+++ Data under study +++

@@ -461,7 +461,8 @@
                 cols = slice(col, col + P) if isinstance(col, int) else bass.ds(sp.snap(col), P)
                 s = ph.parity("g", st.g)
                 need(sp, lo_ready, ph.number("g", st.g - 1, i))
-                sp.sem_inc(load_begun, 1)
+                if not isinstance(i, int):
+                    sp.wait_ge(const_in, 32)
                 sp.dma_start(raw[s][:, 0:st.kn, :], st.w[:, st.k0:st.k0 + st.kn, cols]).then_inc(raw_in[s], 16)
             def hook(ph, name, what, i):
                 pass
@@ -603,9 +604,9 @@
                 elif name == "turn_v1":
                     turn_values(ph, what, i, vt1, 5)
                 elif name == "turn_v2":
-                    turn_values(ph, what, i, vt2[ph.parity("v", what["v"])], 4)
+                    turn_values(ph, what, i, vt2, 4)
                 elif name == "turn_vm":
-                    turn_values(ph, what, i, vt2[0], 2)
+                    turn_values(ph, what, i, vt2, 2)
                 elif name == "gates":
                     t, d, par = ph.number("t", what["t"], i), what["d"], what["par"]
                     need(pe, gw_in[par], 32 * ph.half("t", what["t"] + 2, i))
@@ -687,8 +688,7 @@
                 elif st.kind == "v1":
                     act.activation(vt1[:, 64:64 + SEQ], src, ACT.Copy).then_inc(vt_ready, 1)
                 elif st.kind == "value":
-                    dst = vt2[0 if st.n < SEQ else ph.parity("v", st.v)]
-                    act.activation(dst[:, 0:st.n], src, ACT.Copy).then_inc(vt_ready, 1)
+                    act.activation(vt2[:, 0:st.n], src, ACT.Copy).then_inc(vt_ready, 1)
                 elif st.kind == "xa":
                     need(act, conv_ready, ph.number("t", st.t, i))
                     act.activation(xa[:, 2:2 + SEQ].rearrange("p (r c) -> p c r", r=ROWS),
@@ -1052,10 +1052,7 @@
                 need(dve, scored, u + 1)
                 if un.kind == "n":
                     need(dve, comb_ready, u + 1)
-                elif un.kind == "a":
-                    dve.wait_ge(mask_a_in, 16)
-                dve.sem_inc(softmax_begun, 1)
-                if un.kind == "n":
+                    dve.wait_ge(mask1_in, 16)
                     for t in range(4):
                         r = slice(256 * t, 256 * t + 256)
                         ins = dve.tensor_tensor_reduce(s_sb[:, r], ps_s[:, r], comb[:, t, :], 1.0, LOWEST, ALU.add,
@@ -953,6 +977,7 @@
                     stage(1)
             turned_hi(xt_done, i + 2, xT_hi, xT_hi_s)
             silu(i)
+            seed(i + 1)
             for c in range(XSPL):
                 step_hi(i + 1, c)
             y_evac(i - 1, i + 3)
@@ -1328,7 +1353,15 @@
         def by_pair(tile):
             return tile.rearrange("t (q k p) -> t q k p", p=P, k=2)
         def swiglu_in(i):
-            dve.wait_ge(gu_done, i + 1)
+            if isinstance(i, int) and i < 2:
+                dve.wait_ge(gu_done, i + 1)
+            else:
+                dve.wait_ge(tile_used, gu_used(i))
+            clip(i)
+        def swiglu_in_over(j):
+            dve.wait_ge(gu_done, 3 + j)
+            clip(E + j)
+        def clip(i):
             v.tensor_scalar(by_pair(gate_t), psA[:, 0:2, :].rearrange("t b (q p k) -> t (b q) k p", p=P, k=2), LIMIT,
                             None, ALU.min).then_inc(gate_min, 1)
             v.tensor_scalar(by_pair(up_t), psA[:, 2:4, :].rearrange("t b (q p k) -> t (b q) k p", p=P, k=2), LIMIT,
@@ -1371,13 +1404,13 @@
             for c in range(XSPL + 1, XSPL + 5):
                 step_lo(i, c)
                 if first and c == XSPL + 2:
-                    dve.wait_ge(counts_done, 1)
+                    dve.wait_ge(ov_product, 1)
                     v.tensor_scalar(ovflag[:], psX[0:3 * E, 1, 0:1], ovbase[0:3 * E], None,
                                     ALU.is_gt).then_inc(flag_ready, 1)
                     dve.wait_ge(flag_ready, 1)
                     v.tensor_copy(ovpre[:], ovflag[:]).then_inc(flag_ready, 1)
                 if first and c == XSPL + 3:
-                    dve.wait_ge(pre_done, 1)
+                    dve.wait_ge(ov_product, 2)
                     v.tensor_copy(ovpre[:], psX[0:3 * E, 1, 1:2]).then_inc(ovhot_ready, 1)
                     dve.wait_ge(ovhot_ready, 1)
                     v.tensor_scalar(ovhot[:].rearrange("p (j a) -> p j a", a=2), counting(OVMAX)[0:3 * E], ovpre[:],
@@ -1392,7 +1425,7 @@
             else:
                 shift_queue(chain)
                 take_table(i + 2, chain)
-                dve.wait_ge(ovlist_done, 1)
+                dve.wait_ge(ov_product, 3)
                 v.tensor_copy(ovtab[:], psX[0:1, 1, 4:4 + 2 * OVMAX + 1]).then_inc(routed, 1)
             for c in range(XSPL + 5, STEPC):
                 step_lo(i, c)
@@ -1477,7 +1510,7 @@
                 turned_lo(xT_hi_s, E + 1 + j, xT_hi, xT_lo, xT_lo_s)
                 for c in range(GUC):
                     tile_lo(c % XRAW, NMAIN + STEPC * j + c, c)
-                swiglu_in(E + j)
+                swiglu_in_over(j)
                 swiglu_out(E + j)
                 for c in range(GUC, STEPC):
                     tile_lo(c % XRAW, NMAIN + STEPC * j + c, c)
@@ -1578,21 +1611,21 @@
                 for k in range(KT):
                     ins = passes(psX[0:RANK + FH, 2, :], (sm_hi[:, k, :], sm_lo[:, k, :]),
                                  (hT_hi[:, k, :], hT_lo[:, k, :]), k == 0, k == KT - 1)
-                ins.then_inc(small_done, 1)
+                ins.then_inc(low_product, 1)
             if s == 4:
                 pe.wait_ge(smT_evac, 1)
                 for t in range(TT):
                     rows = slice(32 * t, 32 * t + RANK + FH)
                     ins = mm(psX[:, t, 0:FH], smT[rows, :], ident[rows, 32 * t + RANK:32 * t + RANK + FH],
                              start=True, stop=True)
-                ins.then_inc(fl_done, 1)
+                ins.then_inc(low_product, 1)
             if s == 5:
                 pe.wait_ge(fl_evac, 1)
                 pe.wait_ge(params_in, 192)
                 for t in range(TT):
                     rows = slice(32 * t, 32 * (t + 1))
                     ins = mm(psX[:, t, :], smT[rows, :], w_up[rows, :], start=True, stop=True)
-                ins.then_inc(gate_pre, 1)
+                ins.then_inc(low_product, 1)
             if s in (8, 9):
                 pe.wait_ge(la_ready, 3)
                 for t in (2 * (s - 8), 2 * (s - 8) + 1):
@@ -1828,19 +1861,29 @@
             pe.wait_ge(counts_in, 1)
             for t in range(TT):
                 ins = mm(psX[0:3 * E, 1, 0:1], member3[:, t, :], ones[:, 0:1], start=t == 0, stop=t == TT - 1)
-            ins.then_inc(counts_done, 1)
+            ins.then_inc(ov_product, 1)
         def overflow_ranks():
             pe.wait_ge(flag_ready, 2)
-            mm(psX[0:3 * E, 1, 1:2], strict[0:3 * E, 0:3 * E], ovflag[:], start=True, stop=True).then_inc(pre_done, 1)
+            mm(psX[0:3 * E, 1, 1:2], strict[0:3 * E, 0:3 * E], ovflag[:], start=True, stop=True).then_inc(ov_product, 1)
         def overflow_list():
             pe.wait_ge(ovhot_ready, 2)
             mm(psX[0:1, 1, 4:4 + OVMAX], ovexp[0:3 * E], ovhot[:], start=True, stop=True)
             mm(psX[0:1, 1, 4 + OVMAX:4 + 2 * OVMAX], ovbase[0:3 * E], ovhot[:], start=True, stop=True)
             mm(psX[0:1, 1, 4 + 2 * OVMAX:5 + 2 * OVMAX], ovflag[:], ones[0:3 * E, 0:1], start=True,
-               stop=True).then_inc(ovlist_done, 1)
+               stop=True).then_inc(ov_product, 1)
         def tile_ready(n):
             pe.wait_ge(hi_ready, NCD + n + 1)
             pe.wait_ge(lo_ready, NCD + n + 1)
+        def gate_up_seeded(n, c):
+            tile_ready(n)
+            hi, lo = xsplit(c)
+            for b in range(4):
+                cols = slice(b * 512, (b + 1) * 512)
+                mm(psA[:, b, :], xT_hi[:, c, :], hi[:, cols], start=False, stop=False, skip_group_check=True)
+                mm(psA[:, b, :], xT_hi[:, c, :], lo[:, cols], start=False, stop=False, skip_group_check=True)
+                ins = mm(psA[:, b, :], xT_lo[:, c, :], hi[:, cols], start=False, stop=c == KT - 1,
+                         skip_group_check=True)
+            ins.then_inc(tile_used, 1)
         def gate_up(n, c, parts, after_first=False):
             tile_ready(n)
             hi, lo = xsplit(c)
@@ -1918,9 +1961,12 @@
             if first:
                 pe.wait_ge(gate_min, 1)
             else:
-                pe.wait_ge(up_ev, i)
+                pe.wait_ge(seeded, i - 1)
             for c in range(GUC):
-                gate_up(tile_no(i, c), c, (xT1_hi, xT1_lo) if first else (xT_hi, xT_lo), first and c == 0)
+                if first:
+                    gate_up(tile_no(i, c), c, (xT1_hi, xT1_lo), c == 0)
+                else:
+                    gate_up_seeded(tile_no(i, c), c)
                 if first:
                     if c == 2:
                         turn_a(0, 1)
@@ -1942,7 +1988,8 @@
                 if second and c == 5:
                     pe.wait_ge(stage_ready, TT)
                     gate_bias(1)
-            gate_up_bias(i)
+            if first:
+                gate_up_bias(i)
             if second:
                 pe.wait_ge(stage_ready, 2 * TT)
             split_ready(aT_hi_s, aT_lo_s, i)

+++

**About this task:**
All lines from the one containing "pe.wait_ge(stage_ready, TT)" down to the final line above are to be restated word for word; leave out the rest.

**Solution for this problem:**
                     pe.wait_ge(stage_ready, TT)
                     gate_bias(1)
-            gate_up_bias(i)
+            if first:
+                gate_up_bias(i)
             if second:
                 pe.wait_ge(stage_ready, 2 * TT)
             split_ready(aT_hi_s, aT_lo_s, i)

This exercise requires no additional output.